(Records drawn from a dataset)
___
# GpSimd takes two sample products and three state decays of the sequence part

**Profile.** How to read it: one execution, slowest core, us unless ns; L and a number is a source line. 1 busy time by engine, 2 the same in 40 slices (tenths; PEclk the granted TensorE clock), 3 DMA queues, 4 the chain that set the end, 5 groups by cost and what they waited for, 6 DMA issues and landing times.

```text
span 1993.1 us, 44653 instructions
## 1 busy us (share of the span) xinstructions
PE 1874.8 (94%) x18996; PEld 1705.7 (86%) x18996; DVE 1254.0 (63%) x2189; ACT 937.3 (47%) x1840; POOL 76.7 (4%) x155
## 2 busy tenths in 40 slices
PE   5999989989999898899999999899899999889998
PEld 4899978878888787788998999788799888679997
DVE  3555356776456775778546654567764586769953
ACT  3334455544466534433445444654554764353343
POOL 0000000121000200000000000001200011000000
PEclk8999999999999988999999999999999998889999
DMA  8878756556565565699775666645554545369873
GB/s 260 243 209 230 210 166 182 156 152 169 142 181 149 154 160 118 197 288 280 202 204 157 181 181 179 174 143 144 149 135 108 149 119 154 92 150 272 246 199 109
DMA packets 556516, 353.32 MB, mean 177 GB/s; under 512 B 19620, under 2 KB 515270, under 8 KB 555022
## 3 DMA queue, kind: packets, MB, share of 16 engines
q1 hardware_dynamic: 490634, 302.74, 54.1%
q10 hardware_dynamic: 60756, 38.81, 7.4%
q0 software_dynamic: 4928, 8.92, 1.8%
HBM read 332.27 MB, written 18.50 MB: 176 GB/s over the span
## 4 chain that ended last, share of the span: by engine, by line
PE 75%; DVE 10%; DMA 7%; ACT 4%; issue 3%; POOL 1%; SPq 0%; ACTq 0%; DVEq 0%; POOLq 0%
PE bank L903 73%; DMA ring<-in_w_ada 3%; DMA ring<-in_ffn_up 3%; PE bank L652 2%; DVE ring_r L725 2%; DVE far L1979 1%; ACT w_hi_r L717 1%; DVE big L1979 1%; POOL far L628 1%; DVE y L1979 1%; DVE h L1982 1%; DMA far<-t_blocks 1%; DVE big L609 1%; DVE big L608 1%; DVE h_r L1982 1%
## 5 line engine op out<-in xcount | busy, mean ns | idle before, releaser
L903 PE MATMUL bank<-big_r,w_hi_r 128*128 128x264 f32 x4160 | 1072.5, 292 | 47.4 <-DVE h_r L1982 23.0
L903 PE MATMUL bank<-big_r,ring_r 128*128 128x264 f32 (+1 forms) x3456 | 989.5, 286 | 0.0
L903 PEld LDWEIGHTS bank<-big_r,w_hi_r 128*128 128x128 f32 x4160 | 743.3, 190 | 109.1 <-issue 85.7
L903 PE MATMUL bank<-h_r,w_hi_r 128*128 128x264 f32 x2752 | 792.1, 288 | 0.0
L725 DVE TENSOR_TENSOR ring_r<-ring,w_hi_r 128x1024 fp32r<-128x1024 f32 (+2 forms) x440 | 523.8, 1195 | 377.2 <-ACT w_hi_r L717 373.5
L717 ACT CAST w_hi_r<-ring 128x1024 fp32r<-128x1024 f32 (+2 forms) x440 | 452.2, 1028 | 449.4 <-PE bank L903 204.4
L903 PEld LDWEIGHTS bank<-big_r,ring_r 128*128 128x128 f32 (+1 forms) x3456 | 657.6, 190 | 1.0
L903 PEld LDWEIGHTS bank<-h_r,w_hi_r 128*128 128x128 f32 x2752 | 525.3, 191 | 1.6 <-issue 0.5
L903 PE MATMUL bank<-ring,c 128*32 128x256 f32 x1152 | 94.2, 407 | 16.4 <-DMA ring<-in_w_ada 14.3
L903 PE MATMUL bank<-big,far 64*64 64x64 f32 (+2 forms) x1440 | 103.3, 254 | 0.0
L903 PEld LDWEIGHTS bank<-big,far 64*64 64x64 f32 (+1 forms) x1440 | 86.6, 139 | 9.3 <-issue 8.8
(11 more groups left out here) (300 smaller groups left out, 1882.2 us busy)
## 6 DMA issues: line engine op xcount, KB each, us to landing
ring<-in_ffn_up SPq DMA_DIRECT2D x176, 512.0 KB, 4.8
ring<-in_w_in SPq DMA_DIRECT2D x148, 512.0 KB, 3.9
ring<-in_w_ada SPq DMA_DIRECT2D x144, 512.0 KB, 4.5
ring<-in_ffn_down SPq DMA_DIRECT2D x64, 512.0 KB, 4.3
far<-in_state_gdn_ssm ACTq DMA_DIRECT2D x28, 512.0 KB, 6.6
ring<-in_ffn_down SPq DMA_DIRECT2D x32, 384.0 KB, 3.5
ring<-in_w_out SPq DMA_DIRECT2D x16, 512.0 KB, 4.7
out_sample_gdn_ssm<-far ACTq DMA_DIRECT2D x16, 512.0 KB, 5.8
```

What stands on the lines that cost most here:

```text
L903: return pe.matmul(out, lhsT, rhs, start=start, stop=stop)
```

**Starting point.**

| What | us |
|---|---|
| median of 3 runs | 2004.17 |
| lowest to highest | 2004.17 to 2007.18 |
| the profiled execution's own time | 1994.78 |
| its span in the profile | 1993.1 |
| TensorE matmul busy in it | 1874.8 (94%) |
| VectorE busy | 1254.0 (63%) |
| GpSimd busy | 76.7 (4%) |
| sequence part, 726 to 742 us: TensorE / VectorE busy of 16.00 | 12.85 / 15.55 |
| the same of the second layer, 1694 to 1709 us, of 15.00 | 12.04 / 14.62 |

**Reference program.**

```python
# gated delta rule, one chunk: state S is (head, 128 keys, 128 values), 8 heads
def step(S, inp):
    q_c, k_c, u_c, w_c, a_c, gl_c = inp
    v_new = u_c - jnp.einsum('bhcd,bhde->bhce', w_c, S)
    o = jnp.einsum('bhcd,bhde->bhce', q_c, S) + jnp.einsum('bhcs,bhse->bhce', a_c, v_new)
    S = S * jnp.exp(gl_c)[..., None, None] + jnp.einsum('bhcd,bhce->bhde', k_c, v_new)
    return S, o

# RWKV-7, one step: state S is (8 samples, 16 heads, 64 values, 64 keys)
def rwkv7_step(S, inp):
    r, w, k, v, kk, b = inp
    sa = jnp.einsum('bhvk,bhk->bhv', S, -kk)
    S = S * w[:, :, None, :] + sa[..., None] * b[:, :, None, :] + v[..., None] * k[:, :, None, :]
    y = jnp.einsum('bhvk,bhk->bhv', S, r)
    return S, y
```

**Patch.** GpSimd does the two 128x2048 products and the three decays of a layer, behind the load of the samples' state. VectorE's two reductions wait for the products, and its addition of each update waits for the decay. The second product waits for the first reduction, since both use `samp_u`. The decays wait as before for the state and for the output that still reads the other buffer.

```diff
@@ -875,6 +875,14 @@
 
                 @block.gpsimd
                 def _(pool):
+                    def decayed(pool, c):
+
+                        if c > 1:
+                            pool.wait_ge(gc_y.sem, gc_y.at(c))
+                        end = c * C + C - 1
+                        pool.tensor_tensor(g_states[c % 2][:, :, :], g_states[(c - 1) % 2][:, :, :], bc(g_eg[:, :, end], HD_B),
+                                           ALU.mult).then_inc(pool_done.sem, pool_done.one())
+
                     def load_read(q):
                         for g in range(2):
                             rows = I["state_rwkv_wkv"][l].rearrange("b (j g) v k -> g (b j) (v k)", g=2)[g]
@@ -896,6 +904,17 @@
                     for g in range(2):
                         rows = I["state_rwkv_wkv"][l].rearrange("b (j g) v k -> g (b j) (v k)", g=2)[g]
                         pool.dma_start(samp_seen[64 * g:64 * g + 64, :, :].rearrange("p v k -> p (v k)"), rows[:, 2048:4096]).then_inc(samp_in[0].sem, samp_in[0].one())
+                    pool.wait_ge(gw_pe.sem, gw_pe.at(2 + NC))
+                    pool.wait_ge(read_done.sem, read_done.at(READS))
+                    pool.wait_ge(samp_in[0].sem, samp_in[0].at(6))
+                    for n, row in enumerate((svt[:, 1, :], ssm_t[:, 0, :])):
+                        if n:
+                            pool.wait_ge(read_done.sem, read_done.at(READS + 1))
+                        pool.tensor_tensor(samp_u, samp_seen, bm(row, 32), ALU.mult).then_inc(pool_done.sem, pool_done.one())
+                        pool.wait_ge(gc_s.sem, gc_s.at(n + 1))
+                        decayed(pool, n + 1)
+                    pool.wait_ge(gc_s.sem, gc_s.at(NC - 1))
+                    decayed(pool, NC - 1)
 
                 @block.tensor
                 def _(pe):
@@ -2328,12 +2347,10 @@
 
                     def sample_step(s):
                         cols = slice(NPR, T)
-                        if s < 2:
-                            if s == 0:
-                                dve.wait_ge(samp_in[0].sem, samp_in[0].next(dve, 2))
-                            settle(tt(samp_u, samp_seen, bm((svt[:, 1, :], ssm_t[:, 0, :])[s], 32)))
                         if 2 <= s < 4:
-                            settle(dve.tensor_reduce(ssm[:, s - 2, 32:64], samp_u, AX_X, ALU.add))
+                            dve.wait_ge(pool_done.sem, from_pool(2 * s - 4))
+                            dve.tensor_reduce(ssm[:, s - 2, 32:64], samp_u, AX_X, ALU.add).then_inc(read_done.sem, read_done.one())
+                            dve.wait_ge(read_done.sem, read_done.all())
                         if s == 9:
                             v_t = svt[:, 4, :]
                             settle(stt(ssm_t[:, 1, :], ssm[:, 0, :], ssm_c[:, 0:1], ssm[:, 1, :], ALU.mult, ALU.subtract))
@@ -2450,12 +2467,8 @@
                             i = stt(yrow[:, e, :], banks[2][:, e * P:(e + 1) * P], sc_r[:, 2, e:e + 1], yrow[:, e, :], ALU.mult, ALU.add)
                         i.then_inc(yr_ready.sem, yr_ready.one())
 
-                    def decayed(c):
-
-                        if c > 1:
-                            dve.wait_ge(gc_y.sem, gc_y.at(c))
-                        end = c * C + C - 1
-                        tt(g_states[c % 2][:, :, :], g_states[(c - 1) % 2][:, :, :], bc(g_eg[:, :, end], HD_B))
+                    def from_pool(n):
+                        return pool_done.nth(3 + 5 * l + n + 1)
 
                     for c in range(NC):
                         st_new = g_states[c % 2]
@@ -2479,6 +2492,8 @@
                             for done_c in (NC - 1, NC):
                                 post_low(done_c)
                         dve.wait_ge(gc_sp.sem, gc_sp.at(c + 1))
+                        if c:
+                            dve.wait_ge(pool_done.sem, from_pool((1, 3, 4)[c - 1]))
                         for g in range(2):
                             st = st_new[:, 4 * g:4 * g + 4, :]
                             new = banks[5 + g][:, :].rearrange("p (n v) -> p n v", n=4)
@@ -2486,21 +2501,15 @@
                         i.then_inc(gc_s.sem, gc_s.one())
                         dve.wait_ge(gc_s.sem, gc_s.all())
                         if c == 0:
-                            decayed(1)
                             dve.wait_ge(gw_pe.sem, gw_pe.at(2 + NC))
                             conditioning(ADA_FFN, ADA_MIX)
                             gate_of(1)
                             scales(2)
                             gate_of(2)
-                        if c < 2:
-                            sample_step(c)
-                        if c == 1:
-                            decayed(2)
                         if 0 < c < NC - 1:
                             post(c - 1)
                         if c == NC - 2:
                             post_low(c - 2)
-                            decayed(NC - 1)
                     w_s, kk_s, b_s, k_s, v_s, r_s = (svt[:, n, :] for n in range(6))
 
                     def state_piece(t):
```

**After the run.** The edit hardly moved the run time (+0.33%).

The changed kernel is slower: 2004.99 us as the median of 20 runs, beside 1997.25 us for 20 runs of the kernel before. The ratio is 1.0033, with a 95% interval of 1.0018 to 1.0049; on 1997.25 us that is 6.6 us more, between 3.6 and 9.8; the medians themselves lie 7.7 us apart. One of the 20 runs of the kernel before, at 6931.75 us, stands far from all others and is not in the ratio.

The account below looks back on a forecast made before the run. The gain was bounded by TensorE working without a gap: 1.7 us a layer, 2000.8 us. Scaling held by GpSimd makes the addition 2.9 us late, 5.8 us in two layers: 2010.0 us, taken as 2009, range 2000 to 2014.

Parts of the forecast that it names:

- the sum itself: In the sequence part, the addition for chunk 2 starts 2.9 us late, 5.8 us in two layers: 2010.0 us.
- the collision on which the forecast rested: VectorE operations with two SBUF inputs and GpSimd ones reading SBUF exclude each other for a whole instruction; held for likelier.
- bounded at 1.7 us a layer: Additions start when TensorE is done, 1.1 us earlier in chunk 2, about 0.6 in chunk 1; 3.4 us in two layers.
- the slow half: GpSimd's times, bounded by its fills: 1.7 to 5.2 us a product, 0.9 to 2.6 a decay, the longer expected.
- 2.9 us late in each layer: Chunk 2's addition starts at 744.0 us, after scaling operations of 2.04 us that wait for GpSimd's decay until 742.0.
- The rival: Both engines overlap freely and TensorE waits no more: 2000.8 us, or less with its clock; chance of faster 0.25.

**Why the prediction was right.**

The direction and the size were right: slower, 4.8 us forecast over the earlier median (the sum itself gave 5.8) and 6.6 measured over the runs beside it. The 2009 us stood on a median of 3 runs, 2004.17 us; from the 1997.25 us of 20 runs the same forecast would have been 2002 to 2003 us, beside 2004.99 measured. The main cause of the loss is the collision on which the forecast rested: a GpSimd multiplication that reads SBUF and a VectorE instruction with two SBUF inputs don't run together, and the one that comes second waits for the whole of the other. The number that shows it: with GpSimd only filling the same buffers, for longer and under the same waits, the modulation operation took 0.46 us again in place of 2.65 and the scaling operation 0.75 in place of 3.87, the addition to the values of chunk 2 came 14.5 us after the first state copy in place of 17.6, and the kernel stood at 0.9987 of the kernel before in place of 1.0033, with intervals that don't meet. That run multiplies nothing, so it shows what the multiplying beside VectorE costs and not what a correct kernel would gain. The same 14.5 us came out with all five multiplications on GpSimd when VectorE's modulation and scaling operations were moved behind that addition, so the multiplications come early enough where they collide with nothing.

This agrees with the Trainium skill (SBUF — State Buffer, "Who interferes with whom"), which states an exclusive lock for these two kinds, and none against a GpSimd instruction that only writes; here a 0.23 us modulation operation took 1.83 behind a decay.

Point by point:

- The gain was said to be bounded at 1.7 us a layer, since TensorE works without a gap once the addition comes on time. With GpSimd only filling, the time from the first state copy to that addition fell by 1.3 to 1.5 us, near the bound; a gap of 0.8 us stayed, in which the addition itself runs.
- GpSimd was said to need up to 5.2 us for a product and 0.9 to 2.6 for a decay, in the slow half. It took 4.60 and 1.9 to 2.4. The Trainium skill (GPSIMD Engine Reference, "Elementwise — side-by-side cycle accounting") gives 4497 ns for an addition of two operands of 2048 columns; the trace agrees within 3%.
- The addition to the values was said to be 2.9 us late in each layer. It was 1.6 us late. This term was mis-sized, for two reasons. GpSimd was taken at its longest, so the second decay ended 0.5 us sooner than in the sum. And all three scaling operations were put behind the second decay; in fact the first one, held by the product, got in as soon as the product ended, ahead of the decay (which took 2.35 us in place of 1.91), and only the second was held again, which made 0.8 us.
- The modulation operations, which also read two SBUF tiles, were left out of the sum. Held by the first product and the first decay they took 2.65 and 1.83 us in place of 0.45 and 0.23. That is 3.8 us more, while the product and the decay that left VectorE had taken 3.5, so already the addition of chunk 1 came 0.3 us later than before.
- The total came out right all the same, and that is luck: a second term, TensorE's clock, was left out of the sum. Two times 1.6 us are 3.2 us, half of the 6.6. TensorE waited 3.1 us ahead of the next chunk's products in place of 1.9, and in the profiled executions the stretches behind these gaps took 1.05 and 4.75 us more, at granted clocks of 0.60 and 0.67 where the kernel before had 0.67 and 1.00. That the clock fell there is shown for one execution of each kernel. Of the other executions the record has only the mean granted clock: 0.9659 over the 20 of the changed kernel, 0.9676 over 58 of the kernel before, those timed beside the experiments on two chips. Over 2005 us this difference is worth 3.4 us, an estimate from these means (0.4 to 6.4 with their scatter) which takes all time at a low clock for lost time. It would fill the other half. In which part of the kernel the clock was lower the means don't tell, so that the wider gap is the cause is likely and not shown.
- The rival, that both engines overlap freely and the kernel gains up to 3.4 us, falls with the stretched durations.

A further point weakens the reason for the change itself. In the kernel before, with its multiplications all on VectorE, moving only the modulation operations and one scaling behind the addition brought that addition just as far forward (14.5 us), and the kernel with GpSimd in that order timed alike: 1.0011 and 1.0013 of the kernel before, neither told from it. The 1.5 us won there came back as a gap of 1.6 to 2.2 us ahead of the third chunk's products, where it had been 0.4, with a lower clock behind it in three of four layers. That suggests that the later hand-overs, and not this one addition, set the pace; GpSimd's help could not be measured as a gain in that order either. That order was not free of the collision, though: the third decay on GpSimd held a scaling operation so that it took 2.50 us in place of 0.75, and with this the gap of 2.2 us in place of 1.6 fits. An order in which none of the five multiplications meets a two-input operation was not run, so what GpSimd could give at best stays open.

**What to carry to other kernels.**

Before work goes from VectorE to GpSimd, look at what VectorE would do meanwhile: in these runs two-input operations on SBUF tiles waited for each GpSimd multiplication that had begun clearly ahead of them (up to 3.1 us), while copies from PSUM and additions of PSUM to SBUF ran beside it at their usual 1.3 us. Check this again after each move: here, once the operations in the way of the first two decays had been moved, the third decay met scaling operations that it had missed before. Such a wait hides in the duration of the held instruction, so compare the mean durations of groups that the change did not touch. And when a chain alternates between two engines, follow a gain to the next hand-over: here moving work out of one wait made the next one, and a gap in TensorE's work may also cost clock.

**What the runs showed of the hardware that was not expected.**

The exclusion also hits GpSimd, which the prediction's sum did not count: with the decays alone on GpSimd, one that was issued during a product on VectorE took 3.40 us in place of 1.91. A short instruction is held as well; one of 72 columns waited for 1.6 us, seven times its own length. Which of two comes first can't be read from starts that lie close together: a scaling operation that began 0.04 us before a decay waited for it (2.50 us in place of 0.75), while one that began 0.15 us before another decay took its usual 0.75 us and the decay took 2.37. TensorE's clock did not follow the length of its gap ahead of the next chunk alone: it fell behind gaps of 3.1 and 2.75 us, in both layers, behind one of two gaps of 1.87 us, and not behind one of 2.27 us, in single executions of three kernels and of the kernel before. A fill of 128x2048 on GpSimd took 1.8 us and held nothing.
___
Problem description :: Please transcribe only the lines in the records above running from the line that has "A further point" through the line that has "to other kernels.**", both included, exactly as they appear.

Result of this exercise ::
A further point weakens the reason for the change itself. In the kernel before, with its multiplications all on VectorE, moving only the modulation operations and one scaling behind the addition brought that addition just as far forward (14.5 us), and the kernel with GpSimd in that order timed alike: 1.0011 and 1.0013 of the kernel before, neither told from it. The 1.5 us won there came back as a gap of 1.6 to 2.2 us ahead of the third chunk's products, where it had been 0.4, with a lower clock behind it in three of four layers. That suggests that the later hand-overs, and not this one addition, set the pace; GpSimd's help could not be measured as a gain in that order either. That order was not free of the collision, though: the third decay on GpSimd held a scaling operation so that it took 2.50 us in place of 0.75, and with this the gap of 2.2 us in place of 1.6 fits. An order in which none of the five multiplications meets a two-input operation was not run, so what GpSimd could give at best stays open.

**What to carry to other kernels.**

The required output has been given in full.